◆ YOUR TASK ◆
Beginning with the first line and ending with the one containing "### What does", copy the lines of the listing below exactly; omit everything else.

=== RECORDS FOR THE EXERCISE ===

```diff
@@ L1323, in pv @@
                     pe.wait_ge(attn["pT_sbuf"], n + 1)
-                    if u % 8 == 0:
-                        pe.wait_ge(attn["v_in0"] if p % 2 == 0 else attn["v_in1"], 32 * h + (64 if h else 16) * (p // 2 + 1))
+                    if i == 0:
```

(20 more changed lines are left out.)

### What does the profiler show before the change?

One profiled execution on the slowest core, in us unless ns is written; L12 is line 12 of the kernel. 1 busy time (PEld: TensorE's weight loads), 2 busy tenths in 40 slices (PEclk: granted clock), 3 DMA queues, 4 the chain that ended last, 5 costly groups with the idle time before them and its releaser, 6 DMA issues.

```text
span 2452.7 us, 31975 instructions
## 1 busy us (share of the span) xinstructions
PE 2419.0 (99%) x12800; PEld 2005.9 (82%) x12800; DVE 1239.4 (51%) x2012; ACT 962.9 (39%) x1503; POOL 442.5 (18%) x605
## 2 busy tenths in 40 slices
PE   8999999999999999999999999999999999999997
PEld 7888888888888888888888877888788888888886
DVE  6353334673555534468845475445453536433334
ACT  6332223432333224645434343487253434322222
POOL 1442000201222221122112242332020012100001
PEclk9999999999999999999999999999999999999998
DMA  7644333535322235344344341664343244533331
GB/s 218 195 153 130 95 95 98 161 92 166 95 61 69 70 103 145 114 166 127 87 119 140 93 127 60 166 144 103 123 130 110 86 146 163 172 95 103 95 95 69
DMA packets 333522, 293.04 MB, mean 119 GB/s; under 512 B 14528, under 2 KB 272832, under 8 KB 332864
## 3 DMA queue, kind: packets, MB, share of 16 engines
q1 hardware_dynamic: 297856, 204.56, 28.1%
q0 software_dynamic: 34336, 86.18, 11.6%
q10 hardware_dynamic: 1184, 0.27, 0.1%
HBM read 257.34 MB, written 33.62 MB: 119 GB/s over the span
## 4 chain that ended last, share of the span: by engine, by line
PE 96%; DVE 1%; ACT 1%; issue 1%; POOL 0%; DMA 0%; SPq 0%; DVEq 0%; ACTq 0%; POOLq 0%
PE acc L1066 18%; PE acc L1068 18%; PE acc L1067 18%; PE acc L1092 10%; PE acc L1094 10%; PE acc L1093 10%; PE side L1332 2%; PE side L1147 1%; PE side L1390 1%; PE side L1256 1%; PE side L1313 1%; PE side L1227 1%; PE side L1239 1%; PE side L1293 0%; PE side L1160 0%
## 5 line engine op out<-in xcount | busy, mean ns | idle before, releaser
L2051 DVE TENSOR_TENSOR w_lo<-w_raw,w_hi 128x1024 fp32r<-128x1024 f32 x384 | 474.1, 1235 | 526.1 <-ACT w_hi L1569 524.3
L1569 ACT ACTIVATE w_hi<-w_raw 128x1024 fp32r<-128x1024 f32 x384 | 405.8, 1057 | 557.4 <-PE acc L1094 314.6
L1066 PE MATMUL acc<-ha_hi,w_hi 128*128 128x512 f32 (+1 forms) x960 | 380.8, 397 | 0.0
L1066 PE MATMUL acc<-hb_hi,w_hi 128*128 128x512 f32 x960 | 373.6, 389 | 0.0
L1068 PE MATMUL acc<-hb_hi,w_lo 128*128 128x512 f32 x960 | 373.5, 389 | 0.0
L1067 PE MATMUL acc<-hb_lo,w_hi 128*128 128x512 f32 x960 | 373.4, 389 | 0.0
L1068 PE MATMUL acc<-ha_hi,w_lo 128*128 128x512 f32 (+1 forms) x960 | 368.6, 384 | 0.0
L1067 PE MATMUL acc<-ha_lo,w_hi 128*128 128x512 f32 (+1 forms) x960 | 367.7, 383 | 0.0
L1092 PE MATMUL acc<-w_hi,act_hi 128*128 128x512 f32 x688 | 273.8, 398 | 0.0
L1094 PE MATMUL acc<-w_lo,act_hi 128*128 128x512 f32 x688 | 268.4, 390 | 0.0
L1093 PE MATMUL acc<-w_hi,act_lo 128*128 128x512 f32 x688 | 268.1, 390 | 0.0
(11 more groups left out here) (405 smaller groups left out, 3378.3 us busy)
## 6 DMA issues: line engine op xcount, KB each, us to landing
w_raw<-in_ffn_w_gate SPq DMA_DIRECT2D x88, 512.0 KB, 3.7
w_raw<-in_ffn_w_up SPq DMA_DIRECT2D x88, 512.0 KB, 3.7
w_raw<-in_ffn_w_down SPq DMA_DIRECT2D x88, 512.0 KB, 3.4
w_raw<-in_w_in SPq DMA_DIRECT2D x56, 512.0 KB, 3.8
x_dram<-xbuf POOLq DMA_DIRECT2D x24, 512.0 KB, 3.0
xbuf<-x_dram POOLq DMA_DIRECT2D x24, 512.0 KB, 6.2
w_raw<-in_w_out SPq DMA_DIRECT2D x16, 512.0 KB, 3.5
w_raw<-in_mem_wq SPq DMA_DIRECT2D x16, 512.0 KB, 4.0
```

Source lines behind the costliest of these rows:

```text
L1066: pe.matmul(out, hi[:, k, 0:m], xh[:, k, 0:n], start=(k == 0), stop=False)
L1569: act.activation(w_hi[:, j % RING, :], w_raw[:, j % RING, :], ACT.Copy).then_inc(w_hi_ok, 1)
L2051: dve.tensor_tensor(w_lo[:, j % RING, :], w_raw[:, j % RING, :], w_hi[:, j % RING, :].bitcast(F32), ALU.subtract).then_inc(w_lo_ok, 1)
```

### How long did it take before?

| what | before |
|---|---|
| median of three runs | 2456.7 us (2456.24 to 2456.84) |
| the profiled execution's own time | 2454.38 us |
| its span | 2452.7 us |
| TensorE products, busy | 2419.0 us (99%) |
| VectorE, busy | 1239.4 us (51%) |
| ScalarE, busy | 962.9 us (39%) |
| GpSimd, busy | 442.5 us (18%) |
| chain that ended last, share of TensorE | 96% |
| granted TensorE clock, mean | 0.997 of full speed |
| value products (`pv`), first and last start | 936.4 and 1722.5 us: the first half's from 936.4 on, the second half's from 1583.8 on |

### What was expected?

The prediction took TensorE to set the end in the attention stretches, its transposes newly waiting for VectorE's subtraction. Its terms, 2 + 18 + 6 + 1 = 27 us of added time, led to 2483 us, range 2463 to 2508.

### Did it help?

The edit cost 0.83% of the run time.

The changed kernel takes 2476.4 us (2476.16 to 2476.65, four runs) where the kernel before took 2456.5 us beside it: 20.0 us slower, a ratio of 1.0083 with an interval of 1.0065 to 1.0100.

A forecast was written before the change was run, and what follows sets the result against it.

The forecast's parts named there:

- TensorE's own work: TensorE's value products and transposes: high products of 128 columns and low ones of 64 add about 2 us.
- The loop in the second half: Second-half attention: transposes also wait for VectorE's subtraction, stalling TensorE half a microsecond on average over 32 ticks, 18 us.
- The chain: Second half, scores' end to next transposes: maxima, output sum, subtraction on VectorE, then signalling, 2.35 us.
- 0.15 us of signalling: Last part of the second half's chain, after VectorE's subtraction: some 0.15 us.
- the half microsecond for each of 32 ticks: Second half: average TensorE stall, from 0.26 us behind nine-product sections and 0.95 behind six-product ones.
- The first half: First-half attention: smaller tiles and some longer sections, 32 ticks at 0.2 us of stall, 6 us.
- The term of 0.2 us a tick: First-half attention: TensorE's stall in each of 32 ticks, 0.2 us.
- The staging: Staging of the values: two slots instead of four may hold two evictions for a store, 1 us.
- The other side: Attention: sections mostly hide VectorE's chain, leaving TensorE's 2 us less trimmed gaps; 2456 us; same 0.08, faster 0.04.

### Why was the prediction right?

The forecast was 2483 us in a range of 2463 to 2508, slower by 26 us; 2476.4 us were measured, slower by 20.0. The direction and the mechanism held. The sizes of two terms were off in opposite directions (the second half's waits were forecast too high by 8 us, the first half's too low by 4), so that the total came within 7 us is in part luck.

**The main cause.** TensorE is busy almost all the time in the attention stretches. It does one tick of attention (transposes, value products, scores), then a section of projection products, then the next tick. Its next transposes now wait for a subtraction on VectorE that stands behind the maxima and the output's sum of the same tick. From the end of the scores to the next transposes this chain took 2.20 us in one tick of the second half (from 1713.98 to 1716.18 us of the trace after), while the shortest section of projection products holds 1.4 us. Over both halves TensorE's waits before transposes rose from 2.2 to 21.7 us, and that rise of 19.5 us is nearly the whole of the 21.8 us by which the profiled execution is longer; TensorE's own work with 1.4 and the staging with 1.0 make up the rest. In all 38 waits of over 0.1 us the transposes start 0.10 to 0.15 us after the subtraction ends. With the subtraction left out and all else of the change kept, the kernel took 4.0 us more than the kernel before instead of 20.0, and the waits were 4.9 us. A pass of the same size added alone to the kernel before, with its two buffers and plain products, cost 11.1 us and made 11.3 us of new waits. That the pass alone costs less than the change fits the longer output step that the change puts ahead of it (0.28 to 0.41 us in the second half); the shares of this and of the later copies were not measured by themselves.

===

◆ RESPONSE ◆
```diff
@@ L1323, in pv @@
                     pe.wait_ge(attn["pT_sbuf"], n + 1)
-                    if u % 8 == 0:
-                        pe.wait_ge(attn["v_in0"] if p % 2 == 0 else attn["v_in1"], 32 * h + (64 if h else 16) * (p // 2 + 1))
+                    if i == 0:
```

(20 more changed lines are left out.)

### What does the profiler show before the change?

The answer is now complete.